(Instructions to follow) For the material below, return exactly the lines starting at the line containing "half 0 waits" and ending at the line containing "3. Positions. Chunk", both ends included, and no others.

------ Information supplied ------

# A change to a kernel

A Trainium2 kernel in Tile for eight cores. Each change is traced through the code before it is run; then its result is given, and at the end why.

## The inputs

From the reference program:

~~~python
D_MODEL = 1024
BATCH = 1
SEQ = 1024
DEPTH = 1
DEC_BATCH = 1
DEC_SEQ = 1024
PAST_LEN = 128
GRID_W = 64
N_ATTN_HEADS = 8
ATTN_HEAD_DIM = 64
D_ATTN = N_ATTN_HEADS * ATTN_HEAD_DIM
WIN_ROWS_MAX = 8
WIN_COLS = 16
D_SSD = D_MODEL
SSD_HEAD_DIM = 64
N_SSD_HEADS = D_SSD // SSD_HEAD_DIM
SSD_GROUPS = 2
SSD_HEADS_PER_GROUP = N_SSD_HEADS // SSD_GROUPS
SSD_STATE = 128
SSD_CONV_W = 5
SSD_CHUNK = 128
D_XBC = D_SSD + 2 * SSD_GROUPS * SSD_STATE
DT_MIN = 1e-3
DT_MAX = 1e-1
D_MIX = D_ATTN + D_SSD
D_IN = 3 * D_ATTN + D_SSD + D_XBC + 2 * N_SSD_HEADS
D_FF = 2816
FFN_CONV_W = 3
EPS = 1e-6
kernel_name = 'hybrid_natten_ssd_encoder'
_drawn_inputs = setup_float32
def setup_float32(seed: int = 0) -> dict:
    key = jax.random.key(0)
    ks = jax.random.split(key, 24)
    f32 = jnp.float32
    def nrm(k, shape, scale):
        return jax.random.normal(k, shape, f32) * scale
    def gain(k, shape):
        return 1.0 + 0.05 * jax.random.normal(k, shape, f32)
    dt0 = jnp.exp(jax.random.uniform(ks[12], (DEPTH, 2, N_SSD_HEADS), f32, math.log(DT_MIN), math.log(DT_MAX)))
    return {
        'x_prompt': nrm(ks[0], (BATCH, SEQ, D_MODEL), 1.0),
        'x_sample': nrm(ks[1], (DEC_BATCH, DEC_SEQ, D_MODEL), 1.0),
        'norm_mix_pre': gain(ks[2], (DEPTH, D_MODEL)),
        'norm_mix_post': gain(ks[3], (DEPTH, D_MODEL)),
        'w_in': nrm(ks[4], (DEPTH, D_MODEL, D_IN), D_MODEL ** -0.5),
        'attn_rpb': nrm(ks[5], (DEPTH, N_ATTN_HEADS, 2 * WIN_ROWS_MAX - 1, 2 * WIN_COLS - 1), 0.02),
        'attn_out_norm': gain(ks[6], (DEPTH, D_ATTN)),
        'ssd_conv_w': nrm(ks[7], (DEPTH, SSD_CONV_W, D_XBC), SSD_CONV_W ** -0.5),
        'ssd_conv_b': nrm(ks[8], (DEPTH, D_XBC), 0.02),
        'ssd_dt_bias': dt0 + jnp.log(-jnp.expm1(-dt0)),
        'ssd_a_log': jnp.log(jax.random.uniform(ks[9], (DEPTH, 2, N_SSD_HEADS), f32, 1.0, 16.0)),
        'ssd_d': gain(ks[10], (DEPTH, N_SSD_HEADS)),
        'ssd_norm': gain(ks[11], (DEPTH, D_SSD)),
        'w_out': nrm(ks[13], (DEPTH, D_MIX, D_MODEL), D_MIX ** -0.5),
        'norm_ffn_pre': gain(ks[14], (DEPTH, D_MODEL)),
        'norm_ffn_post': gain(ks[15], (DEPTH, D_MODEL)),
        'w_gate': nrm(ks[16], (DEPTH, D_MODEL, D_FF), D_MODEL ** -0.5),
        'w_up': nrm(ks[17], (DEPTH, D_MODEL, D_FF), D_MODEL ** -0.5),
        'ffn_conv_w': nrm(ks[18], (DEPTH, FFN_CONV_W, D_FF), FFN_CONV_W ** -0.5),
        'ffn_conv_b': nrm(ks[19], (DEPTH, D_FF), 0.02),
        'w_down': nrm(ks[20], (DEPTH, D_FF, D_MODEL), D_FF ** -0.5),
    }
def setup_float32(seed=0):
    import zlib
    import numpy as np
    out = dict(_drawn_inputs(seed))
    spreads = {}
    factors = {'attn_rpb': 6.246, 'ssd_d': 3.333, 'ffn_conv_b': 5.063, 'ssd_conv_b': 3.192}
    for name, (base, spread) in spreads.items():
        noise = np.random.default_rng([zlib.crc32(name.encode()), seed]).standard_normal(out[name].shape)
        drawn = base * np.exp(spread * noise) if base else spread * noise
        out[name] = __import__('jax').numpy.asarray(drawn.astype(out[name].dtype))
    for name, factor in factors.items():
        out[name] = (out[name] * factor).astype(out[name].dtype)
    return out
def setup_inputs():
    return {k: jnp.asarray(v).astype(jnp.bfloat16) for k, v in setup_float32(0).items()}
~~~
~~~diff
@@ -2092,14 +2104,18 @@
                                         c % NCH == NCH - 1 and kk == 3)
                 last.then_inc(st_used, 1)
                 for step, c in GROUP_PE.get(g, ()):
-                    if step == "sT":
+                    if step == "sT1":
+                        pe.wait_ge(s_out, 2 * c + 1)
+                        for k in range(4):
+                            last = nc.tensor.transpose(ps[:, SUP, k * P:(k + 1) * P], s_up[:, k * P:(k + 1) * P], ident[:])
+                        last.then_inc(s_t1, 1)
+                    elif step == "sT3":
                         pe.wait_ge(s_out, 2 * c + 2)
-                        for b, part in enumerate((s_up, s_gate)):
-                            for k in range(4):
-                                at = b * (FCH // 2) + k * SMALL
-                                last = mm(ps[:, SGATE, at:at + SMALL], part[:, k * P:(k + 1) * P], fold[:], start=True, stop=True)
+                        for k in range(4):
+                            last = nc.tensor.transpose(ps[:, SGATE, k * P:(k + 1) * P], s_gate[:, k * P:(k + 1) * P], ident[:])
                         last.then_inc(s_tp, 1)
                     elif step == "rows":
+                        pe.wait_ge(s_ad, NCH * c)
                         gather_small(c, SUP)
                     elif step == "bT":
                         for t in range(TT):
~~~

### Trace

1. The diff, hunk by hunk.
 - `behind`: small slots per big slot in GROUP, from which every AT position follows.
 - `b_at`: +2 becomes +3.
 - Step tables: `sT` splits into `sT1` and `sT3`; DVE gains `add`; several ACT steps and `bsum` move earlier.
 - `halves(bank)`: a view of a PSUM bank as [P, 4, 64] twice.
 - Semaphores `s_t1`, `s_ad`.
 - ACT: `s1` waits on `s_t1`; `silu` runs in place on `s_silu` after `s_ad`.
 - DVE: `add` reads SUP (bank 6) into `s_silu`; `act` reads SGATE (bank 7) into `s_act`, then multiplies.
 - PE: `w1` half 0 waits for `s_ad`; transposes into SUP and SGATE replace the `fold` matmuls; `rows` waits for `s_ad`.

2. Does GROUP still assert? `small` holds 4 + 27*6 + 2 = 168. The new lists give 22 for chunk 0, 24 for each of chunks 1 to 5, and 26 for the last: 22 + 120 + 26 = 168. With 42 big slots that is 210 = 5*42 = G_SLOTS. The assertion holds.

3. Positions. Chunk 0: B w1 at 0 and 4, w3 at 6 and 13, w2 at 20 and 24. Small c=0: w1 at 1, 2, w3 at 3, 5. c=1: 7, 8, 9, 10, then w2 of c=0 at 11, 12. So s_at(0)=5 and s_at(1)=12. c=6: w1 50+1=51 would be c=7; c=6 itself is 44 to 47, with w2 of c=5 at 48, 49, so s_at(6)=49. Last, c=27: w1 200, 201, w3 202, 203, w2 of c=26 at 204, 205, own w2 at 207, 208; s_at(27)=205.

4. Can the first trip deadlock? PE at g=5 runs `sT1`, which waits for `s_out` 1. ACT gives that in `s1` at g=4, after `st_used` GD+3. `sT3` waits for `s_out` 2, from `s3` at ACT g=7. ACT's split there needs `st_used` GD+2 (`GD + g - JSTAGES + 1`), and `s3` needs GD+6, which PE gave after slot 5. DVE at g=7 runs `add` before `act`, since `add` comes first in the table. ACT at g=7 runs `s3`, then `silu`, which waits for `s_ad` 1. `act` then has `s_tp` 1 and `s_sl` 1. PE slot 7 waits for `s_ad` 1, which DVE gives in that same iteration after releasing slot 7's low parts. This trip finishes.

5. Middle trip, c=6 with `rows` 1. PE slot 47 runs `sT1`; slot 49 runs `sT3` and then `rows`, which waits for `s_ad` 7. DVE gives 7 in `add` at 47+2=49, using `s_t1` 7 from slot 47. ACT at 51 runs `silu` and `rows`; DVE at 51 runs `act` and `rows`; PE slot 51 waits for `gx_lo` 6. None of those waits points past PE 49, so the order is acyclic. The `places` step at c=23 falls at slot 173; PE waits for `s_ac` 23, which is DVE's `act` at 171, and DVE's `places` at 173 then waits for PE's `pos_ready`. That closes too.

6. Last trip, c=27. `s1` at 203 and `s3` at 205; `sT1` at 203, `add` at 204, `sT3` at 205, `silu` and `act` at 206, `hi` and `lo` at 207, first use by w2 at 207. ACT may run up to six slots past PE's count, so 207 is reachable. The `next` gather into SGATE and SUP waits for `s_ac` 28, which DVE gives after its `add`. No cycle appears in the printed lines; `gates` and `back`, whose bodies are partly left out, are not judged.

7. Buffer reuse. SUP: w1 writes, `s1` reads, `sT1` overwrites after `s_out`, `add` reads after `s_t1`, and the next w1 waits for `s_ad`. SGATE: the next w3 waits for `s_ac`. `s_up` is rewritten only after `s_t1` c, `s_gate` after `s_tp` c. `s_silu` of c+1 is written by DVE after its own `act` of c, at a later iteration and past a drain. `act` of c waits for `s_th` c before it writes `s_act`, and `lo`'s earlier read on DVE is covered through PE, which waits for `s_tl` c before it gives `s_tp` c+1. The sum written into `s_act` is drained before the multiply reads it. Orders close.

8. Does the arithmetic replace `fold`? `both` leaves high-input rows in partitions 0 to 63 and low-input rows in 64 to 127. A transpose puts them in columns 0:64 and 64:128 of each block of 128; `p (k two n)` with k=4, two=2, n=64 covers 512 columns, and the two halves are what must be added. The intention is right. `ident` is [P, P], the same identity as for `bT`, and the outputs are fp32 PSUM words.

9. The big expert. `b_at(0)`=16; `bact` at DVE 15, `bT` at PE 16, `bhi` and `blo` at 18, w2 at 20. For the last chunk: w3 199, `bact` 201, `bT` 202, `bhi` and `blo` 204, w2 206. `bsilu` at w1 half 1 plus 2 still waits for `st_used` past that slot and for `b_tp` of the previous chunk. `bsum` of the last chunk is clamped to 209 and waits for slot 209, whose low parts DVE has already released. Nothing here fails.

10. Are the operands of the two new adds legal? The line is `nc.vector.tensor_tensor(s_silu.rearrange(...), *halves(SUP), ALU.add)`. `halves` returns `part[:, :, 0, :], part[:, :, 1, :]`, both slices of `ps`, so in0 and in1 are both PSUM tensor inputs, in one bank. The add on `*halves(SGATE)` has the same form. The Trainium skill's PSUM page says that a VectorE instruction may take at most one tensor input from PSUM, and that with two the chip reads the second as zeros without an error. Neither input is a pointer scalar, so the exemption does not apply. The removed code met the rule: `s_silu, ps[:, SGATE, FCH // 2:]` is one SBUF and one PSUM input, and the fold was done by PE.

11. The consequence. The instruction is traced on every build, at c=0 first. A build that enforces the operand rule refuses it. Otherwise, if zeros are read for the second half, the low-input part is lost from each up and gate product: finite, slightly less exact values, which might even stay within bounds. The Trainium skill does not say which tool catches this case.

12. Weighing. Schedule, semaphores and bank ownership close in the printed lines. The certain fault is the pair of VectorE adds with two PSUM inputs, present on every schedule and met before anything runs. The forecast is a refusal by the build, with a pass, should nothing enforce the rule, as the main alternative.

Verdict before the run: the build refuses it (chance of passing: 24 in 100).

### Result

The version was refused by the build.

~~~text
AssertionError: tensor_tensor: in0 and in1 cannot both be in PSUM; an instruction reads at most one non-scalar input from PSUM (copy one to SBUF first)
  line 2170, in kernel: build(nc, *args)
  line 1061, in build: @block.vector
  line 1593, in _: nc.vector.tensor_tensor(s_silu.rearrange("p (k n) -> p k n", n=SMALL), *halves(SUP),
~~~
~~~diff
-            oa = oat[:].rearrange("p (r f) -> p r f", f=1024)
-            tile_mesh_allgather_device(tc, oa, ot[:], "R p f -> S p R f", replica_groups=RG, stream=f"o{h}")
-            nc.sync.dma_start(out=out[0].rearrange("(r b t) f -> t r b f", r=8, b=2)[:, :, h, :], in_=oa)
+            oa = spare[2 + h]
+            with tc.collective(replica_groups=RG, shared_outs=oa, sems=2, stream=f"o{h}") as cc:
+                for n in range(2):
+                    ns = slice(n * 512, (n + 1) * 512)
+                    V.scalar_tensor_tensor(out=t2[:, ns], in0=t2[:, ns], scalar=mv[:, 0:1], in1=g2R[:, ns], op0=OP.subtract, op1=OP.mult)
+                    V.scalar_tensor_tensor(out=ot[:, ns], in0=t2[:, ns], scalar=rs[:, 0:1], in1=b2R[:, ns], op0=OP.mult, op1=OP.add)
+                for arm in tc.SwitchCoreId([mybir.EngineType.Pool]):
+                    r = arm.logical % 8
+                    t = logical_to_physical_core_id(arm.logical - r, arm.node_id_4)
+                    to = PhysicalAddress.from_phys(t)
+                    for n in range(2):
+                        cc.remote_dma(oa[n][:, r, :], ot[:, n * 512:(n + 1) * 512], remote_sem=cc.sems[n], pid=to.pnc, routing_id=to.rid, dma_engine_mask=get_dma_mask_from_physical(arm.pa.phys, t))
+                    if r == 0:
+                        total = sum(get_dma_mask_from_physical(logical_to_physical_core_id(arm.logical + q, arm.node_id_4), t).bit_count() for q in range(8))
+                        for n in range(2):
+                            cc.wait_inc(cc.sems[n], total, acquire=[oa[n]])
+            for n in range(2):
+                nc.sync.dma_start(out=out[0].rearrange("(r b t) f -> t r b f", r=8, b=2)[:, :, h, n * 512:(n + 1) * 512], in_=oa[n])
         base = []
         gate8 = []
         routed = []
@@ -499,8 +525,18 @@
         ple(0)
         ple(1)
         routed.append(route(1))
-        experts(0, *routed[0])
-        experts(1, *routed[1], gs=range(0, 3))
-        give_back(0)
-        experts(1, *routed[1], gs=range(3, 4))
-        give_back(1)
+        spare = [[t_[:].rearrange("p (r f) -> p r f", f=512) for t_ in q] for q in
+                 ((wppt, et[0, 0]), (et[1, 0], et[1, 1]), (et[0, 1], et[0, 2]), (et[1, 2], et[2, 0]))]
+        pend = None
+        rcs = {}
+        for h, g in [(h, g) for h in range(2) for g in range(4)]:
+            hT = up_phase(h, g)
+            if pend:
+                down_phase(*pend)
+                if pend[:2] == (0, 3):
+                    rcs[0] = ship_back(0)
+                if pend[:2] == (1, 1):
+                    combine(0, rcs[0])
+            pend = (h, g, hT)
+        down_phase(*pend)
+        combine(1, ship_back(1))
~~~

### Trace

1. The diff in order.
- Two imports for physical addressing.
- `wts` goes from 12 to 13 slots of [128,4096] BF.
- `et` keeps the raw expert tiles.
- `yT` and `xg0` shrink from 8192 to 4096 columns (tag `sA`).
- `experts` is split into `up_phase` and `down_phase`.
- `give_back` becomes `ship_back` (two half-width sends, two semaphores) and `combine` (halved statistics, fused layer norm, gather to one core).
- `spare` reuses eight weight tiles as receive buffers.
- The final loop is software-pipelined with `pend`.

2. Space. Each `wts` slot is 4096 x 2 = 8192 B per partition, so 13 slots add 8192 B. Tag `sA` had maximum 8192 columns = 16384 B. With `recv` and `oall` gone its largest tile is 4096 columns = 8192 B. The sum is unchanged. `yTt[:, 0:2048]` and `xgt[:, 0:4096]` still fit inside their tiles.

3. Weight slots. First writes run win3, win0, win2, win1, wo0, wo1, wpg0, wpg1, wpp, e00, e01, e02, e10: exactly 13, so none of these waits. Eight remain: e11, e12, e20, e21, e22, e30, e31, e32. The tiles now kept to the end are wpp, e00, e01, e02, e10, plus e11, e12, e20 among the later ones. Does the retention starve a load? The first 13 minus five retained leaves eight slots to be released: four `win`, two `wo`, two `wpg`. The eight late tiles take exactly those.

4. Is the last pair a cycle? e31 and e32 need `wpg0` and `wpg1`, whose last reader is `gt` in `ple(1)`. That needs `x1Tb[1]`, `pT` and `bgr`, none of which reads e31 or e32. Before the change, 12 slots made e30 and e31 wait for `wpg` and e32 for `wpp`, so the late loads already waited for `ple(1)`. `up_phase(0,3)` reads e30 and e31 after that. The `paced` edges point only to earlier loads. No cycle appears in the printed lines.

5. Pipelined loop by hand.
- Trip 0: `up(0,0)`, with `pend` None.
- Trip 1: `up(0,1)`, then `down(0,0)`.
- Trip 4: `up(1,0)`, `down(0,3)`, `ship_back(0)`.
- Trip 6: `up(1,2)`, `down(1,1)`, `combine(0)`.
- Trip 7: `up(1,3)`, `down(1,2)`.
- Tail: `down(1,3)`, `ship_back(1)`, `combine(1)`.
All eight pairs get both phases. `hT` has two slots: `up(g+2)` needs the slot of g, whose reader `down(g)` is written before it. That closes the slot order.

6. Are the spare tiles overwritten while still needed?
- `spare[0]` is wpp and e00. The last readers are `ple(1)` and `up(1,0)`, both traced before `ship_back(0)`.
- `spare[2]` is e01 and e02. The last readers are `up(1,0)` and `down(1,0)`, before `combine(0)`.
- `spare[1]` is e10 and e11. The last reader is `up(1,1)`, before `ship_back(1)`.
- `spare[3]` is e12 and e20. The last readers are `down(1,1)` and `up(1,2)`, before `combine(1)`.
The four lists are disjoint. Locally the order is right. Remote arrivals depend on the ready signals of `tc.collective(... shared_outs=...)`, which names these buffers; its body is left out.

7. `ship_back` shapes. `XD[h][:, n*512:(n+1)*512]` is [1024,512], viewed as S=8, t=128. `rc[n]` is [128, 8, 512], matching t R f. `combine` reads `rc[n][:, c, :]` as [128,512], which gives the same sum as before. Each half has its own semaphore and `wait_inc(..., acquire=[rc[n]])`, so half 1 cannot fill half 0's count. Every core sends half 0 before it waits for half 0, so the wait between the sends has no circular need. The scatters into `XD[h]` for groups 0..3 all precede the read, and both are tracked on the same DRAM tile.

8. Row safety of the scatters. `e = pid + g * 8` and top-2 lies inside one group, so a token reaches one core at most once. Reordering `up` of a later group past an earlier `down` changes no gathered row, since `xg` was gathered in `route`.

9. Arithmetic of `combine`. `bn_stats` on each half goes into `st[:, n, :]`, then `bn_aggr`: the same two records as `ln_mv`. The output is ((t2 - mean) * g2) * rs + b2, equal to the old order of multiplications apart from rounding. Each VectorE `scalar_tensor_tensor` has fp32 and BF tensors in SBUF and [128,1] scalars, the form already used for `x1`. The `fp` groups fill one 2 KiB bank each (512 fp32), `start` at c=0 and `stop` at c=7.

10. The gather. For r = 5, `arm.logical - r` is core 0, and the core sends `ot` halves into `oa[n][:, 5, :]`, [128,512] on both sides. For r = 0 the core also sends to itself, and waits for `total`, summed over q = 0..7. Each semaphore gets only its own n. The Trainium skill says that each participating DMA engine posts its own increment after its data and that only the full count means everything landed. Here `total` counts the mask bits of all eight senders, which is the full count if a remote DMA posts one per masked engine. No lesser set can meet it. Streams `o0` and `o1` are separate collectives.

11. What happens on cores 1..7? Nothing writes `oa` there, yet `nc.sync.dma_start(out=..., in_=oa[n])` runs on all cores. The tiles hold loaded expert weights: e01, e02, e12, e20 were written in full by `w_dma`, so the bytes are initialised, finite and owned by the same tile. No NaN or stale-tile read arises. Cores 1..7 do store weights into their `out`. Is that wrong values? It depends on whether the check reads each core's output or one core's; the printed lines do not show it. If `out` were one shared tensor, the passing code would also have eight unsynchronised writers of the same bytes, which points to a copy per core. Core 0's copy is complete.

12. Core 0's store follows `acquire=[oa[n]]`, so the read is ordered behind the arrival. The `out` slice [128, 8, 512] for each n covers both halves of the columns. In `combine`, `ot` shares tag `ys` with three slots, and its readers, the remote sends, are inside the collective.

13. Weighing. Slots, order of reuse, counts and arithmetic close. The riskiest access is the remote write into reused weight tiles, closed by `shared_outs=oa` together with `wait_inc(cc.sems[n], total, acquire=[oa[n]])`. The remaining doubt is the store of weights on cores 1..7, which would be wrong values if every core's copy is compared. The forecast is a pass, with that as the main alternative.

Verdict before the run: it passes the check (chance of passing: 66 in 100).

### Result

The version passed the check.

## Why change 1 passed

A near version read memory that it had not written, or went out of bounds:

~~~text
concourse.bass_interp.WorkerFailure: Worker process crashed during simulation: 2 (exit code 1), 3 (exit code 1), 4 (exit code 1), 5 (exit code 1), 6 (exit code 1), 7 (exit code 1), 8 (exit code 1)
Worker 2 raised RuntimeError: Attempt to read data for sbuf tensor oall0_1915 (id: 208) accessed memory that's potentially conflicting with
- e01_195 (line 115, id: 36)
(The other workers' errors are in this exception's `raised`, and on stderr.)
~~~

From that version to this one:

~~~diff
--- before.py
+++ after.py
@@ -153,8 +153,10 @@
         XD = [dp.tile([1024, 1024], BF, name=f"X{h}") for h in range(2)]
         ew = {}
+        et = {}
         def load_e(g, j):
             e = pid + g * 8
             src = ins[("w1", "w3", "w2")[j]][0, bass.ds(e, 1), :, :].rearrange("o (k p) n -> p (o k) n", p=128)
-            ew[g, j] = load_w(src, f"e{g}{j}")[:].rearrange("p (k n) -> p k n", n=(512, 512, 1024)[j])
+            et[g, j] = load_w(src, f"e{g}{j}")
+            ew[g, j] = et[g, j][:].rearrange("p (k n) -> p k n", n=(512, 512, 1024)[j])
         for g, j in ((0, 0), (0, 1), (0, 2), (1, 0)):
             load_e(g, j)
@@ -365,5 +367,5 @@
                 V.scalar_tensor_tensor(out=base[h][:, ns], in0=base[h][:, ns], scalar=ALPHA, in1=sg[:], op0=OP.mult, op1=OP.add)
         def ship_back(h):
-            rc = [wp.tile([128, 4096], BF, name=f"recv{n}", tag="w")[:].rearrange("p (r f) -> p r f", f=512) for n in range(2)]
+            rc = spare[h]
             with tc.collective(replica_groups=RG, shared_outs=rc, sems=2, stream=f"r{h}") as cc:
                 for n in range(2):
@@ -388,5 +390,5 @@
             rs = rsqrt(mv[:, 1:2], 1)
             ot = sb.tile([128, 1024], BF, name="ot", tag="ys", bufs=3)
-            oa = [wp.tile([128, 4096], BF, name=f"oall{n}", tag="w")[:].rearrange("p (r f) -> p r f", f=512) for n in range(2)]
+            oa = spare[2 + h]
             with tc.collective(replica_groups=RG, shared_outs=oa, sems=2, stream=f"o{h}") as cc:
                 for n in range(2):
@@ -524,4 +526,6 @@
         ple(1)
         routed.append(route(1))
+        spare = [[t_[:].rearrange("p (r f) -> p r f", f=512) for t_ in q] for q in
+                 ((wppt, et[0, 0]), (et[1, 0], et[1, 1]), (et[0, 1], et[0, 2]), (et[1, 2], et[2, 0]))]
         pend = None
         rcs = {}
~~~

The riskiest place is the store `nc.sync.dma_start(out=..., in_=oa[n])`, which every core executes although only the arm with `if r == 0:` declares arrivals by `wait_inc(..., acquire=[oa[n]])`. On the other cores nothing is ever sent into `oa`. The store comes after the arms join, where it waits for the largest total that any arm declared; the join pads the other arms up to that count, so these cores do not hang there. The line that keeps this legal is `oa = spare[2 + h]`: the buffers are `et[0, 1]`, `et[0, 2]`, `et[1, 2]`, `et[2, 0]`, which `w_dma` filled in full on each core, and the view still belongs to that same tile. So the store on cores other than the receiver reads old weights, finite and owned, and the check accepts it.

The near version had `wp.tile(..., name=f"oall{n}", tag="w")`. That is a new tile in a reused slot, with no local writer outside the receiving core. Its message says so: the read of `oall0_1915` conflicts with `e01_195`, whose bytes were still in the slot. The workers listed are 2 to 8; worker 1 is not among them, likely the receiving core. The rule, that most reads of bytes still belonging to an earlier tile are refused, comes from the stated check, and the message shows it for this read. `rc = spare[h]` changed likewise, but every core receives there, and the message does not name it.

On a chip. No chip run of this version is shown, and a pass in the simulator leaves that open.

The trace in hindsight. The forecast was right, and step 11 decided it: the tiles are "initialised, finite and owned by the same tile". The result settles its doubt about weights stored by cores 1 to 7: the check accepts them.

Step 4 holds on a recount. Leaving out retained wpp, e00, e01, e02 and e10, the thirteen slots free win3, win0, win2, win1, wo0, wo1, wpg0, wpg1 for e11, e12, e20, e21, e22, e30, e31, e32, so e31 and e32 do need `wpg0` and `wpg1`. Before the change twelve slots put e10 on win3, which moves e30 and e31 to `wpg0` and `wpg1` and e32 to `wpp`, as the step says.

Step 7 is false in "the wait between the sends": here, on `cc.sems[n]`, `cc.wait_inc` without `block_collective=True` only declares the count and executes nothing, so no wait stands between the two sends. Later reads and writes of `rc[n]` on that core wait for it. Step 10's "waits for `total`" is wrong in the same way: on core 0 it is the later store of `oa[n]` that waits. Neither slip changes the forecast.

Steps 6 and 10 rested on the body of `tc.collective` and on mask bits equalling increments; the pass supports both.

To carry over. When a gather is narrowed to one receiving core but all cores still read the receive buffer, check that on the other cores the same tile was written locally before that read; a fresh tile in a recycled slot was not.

------

(Your response)
 - PE: `w1` half 0 waits for `s_ad`; transposes into SUP and SGATE replace the `fold` matmuls; `rows` waits for `s_ad`.

2. Does GROUP still assert? `small` holds 4 + 27*6 + 2 = 168. The new lists give 22 for chunk 0, 24 for each of chunks 1 to 5, and 26 for the last: 22 + 120 + 26 = 168. With 42 big slots that is 210 = 5*42 = G_SLOTS. The assertion holds.

3. Positions. Chunk 0: B w1 at 0 and 4, w3 at 6 and 13, w2 at 20 and 24. Small c=0: w1 at 1, 2, w3 at 3, 5. c=1: 7, 8, 9, 10, then w2 of c=0 at 11, 12. So s_at(0)=5 and s_at(1)=12. c=6: w1 50+1=51 would be c=7; c=6 itself is 44 to 47, with w2 of c=5 at 48, 49, so s_at(6)=49. Last, c=27: w1 200, 201, w3 202, 203, w2 of c=26 at 204, 205, own w2 at 207, 208; s_at(27)=205.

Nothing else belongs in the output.